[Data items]
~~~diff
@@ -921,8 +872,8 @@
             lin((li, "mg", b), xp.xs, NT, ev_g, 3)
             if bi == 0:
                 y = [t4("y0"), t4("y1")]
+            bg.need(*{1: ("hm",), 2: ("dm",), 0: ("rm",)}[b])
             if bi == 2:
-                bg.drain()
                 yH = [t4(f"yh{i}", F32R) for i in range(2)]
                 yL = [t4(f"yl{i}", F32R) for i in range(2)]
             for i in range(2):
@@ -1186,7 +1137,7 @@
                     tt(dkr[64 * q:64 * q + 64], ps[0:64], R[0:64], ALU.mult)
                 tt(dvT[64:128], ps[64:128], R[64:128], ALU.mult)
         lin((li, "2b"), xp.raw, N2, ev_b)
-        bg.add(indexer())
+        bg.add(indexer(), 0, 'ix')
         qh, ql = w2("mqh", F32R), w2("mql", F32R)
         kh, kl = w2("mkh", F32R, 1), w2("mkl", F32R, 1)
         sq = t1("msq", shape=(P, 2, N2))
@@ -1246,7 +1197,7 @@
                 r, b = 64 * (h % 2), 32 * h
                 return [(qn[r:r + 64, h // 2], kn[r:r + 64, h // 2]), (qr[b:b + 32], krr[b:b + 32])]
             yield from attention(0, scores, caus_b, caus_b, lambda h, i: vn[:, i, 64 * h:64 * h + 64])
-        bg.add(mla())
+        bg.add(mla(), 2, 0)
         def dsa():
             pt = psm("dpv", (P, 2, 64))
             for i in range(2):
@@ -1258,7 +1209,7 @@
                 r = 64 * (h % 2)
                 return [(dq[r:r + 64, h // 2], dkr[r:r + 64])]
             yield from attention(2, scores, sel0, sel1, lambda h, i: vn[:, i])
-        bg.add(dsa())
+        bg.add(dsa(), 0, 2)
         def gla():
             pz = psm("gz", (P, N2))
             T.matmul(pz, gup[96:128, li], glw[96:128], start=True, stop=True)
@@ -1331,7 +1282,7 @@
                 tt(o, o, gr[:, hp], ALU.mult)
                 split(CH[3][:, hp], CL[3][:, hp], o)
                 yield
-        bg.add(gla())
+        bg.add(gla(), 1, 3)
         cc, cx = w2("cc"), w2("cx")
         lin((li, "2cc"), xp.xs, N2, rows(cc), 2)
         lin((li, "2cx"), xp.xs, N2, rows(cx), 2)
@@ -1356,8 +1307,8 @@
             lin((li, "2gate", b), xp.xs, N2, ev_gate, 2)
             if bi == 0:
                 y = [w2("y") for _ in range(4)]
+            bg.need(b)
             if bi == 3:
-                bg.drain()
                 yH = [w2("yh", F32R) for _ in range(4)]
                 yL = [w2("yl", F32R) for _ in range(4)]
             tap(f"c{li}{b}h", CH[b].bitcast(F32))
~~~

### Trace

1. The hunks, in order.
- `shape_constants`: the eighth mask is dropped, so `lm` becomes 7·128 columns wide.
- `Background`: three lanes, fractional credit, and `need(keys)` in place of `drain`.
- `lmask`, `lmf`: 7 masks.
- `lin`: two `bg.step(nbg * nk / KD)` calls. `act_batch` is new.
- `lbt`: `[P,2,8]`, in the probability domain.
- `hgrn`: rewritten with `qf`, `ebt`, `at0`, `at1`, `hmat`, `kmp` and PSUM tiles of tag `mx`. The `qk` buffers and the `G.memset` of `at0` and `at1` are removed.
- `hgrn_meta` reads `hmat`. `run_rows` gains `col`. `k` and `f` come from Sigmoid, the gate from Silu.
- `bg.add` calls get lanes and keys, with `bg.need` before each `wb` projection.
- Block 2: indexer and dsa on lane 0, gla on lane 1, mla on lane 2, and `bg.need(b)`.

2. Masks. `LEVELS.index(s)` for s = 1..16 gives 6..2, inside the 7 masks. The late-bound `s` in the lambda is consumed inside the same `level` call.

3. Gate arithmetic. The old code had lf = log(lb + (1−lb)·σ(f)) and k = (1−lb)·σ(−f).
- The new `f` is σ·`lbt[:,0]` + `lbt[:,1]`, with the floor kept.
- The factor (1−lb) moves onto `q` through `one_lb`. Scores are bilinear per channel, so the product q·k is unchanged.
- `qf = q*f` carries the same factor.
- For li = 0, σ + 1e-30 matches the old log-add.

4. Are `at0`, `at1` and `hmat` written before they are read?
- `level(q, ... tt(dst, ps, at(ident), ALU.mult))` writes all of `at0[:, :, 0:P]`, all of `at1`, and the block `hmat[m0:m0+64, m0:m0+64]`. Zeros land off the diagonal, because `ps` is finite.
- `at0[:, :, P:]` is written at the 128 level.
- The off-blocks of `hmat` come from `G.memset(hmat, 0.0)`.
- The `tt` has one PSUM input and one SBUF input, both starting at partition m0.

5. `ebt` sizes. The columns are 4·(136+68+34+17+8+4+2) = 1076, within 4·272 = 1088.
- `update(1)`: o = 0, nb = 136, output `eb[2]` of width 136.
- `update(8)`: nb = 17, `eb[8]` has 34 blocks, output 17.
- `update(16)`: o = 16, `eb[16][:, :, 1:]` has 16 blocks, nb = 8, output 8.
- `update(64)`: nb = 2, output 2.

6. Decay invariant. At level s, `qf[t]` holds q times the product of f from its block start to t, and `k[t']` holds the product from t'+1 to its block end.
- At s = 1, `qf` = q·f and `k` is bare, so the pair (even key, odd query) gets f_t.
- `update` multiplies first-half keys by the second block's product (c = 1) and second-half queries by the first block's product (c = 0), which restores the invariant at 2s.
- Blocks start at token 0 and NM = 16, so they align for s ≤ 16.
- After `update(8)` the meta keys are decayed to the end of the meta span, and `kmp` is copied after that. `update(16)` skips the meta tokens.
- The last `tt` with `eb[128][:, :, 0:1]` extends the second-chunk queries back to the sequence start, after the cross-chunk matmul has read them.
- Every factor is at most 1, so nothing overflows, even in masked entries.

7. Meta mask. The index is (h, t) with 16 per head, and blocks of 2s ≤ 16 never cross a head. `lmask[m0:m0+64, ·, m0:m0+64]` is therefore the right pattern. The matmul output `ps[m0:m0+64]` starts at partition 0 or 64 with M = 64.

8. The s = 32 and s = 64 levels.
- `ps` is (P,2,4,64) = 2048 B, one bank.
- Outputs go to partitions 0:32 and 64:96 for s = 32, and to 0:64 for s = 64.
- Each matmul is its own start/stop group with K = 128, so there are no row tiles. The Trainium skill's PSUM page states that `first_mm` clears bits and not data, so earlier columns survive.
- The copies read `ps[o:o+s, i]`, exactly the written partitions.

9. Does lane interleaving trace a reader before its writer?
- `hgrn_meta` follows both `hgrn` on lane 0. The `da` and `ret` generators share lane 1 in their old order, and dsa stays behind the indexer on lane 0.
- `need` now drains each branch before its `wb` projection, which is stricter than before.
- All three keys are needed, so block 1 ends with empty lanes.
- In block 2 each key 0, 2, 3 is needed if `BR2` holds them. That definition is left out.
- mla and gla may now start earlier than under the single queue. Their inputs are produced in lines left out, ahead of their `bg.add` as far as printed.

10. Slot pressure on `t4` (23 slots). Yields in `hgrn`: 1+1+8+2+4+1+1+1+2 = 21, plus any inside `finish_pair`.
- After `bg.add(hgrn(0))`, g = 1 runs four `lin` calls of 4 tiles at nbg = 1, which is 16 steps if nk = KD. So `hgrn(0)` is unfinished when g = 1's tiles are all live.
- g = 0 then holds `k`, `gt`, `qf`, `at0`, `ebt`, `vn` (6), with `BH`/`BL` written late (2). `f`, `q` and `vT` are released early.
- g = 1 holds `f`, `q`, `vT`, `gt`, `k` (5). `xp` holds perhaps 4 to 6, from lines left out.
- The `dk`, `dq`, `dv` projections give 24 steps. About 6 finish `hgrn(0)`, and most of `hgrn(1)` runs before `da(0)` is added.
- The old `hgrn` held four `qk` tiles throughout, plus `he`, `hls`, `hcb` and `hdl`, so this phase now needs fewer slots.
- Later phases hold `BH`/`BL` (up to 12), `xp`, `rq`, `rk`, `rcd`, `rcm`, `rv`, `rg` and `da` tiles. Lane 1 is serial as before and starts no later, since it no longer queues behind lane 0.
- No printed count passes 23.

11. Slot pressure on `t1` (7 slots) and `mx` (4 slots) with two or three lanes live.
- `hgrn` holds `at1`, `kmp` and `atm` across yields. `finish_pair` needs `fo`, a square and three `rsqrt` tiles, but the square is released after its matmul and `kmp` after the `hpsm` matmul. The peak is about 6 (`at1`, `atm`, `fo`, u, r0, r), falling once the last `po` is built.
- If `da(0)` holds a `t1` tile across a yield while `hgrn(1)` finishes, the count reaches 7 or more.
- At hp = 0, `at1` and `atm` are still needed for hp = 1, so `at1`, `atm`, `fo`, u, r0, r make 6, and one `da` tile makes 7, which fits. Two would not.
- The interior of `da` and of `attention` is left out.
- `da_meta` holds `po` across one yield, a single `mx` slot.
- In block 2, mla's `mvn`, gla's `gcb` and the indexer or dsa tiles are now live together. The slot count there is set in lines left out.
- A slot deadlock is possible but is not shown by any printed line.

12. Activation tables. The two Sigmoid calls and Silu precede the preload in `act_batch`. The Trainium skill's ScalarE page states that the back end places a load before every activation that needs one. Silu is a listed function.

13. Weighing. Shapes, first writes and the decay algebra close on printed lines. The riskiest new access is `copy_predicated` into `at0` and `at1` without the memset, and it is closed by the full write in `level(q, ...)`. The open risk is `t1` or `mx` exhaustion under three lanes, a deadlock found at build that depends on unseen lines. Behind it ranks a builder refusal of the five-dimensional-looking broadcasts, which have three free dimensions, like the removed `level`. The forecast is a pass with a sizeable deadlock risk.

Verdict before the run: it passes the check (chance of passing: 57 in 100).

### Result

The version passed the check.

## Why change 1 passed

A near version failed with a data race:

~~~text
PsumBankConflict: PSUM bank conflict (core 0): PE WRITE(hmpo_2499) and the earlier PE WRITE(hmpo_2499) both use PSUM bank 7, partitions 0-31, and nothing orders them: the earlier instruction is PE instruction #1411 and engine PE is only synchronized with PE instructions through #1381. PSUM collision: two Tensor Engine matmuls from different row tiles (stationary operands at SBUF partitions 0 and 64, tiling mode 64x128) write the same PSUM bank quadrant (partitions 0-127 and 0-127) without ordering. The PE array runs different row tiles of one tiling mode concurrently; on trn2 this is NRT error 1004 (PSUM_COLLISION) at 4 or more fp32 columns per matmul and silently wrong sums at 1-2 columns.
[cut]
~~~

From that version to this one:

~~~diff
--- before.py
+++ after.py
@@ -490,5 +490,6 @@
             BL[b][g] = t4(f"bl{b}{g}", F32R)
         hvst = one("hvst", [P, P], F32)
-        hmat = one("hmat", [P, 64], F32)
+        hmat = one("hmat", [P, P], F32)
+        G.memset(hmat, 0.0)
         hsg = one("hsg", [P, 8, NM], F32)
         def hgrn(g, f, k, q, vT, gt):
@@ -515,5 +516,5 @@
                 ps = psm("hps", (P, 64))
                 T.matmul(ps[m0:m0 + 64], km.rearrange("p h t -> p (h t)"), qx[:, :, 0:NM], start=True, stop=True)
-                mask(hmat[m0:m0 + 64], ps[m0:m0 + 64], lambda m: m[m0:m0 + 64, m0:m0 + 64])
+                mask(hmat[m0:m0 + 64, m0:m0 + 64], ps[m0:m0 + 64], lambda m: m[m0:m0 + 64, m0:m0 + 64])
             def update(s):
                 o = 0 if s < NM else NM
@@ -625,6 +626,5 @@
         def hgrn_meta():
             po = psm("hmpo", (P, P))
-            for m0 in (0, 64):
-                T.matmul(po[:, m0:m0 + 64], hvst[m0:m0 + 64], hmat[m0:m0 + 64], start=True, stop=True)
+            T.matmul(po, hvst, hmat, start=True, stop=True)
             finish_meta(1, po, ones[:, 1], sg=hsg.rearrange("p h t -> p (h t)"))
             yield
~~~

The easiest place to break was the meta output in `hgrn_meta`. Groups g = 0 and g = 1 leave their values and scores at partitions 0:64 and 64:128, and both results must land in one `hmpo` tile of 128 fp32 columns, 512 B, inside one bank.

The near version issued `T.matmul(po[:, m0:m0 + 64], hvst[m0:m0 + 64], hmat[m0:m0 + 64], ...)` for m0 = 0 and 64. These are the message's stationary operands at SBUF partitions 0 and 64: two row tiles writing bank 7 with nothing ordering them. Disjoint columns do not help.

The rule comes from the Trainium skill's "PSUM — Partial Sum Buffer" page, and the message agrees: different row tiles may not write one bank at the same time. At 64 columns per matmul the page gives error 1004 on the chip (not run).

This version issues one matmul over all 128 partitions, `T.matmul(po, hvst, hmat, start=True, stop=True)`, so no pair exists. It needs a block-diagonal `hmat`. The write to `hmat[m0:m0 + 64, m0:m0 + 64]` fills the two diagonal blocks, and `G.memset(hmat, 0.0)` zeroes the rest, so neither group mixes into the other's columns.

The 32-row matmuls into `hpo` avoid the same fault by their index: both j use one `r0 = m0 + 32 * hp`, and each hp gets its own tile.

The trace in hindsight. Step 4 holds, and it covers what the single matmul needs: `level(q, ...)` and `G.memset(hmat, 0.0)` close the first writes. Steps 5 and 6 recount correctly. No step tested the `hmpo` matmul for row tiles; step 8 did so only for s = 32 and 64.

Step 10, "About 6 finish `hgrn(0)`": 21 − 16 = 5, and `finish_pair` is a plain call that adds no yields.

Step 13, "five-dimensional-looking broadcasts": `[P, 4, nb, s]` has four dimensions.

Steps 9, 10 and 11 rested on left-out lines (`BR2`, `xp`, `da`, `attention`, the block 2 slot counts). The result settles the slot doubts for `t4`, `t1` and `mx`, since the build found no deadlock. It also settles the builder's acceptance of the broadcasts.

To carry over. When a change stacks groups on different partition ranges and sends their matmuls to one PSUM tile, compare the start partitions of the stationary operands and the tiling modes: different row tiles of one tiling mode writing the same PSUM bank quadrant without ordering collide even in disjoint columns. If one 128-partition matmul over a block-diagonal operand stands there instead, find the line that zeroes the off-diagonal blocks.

What the exercise asks ::
Within the entries above, how many lines hold the string "queries"? State the number with no other words.

Exercise response ::
2